> _WHAT THE TASK ASKS_:
Among the entries below, take the line with "preceding unit. Closed." and the line with "11. Run it so.", and output them and every line between them exactly, with nothing else.

> _DATA SECTION_:
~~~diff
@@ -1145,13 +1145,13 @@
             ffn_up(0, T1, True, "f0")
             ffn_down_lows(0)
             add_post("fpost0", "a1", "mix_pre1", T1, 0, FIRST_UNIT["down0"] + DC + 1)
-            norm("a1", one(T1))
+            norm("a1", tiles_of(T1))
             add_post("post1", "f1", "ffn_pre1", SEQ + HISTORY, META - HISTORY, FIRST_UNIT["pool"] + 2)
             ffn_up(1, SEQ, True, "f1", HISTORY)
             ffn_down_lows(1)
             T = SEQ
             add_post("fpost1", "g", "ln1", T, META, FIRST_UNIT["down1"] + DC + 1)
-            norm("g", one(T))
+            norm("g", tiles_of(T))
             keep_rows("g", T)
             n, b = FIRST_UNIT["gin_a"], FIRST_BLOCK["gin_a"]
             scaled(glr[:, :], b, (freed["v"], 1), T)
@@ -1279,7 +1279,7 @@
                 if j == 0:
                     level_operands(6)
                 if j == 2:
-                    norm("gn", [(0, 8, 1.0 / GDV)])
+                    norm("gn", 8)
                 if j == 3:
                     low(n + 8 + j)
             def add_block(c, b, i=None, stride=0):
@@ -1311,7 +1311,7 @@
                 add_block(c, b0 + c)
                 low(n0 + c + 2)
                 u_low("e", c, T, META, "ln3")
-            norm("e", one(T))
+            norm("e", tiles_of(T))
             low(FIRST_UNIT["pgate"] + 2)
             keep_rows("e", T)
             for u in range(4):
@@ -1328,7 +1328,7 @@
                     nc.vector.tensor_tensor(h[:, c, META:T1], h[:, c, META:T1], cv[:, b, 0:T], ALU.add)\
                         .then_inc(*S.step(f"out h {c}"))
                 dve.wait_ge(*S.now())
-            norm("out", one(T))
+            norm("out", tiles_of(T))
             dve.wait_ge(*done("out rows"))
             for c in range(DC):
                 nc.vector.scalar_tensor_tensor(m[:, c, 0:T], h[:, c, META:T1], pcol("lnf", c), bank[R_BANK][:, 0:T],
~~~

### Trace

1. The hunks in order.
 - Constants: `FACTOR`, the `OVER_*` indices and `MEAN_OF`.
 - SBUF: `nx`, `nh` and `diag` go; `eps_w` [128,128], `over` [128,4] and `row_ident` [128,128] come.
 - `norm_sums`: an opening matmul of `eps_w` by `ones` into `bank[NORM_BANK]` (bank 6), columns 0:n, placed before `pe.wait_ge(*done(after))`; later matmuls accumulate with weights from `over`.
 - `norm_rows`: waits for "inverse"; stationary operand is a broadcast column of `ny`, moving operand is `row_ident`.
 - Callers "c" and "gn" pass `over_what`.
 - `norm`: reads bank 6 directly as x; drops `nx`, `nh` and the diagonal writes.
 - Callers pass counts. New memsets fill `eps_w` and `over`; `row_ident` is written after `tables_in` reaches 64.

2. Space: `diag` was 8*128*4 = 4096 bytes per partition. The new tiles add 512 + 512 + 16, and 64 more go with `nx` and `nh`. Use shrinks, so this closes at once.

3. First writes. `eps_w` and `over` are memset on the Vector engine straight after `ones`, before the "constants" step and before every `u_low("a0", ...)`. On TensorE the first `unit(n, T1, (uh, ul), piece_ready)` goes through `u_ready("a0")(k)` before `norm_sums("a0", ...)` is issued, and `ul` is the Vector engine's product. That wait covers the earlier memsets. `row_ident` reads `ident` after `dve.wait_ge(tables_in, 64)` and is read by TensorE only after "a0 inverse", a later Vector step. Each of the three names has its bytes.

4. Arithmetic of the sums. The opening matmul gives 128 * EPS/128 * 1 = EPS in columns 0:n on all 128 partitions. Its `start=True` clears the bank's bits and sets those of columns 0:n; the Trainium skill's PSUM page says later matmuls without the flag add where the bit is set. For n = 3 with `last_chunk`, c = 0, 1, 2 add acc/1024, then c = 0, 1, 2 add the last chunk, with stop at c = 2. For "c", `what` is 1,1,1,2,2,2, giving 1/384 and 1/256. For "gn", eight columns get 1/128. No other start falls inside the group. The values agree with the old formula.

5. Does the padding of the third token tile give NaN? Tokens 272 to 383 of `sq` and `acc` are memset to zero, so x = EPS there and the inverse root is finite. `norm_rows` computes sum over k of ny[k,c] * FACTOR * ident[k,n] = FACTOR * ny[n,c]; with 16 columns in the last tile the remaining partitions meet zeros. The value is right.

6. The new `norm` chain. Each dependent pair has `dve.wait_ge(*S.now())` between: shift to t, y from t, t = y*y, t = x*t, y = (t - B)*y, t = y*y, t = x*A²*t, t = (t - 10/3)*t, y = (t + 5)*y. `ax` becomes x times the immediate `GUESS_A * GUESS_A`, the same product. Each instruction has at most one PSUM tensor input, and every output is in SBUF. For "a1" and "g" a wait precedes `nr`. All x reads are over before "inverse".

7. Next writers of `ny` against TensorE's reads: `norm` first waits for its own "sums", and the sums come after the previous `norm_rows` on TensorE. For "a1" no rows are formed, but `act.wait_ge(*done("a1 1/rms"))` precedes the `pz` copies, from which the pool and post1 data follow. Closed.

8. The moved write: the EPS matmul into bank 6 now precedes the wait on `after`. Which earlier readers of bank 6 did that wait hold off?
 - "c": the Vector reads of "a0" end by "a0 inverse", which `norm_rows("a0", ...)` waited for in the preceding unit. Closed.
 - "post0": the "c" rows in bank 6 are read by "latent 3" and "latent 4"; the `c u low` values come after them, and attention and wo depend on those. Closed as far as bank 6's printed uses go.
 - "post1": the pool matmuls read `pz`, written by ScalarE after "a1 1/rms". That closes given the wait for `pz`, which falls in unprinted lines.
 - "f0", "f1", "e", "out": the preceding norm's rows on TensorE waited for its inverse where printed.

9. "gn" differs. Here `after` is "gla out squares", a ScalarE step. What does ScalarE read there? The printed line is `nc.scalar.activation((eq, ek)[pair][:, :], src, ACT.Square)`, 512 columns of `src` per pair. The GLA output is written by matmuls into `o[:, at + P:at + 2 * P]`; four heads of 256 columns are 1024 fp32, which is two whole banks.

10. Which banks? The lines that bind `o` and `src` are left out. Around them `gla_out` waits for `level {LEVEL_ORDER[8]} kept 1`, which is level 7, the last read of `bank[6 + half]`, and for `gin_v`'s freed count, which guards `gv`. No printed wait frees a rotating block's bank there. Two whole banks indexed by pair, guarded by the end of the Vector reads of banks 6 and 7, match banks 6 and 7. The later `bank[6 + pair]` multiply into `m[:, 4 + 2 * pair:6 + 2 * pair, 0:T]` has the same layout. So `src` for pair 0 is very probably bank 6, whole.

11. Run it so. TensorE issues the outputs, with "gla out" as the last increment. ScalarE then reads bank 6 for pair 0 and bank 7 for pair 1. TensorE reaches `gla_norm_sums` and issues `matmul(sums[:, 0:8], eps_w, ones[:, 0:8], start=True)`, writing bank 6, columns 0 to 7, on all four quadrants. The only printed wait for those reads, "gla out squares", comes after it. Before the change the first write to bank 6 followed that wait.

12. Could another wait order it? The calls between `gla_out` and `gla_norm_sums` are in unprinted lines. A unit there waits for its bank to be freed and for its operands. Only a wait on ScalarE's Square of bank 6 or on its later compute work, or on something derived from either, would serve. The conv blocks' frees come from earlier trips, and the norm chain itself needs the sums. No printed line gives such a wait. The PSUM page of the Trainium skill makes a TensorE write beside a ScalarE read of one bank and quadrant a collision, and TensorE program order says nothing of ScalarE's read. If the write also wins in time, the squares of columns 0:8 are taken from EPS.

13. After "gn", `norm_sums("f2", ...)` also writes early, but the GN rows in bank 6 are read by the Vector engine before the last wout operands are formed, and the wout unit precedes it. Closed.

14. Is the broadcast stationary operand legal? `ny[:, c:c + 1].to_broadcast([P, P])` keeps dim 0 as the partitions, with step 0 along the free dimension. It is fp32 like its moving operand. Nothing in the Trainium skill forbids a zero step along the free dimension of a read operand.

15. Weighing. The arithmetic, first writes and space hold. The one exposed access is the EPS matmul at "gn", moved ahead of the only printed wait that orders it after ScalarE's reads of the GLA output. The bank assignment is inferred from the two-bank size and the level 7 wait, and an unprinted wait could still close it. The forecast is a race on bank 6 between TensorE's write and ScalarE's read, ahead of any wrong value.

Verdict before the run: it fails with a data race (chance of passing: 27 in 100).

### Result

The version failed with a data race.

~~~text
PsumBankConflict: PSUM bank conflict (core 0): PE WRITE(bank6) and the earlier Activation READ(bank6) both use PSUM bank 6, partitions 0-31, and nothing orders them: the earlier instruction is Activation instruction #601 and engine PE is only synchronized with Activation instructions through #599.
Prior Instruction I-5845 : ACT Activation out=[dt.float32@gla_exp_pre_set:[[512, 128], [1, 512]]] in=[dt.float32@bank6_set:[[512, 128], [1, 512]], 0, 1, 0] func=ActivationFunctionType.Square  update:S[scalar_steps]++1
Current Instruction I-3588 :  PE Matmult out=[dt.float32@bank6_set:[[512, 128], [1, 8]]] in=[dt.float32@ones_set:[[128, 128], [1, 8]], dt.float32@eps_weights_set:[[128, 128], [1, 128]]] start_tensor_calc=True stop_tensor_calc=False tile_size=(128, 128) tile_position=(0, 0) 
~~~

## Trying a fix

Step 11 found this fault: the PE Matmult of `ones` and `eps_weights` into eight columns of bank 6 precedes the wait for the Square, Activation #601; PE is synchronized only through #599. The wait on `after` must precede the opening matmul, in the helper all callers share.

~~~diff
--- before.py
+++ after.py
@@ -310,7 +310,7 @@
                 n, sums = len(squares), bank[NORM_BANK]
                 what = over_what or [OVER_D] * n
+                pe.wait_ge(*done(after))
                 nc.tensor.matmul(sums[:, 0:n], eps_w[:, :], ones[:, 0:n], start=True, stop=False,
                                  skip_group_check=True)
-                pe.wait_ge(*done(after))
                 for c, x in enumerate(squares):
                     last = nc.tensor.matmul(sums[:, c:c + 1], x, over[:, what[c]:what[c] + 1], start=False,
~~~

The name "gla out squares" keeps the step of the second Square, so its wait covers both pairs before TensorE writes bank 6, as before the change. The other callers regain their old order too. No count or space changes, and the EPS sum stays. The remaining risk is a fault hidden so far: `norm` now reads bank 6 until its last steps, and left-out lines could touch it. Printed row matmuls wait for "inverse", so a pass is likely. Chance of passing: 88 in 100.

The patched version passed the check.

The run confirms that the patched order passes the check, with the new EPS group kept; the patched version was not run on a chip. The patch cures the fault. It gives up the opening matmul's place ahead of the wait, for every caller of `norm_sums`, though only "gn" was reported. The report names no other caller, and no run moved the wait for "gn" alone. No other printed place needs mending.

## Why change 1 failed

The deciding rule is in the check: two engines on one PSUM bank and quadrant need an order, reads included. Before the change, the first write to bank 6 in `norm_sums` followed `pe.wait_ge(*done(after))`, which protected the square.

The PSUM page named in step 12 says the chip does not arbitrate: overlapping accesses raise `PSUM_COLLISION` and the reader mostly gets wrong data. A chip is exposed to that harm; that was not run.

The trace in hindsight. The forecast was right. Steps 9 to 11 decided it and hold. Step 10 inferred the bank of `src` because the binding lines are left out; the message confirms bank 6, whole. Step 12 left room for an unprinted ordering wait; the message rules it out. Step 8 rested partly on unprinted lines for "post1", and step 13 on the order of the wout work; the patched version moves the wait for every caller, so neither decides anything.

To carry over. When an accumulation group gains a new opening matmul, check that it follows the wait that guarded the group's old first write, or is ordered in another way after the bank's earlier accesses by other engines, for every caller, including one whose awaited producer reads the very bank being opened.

> _ANSWER SPACE_:
 - "c": the Vector reads of "a0" end by "a0 inverse", which `norm_rows("a0", ...)` waited for in the preceding unit. Closed.
 - "post0": the "c" rows in bank 6 are read by "latent 3" and "latent 4"; the `c u low` values come after them, and attention and wo depend on those. Closed as far as bank 6's printed uses go.
 - "post1": the pool matmuls read `pz`, written by ScalarE after "a1 1/rms". That closes given the wait for `pz`, which falls in unprinted lines.
 - "f0", "f1", "e", "out": the preceding norm's rows on TensorE waited for its inverse where printed.

9. "gn" differs. Here `after` is "gla out squares", a ScalarE step. What does ScalarE read there? The printed line is `nc.scalar.activation((eq, ek)[pair][:, :], src, ACT.Square)`, 512 columns of `src` per pair. The GLA output is written by matmuls into `o[:, at + P:at + 2 * P]`; four heads of 256 columns are 1024 fp32, which is two whole banks.

10. Which banks? The lines that bind `o` and `src` are left out. Around them `gla_out` waits for `level {LEVEL_ORDER[8]} kept 1`, which is level 7, the last read of `bank[6 + half]`, and for `gin_v`'s freed count, which guards `gv`. No printed wait frees a rotating block's bank there. Two whole banks indexed by pair, guarded by the end of the Vector reads of banks 6 and 7, match banks 6 and 7. The later `bank[6 + pair]` multiply into `m[:, 4 + 2 * pair:6 + 2 * pair, 0:T]` has the same layout. So `src` for pair 0 is very probably bank 6, whole.

11. Run it so. TensorE issues the outputs, with "gla out" as the last increment. ScalarE then reads bank 6 for pair 0 and bank 7 for pair 1. TensorE reaches `gla_norm_sums` and issues `matmul(sums[:, 0:8], eps_w, ones[:, 0:8], start=True)`, writing bank 6, columns 0 to 7, on all four quadrants. The only printed wait for those reads, "gla out squares", comes after it. Before the change the first write to bank 6 followed that wait.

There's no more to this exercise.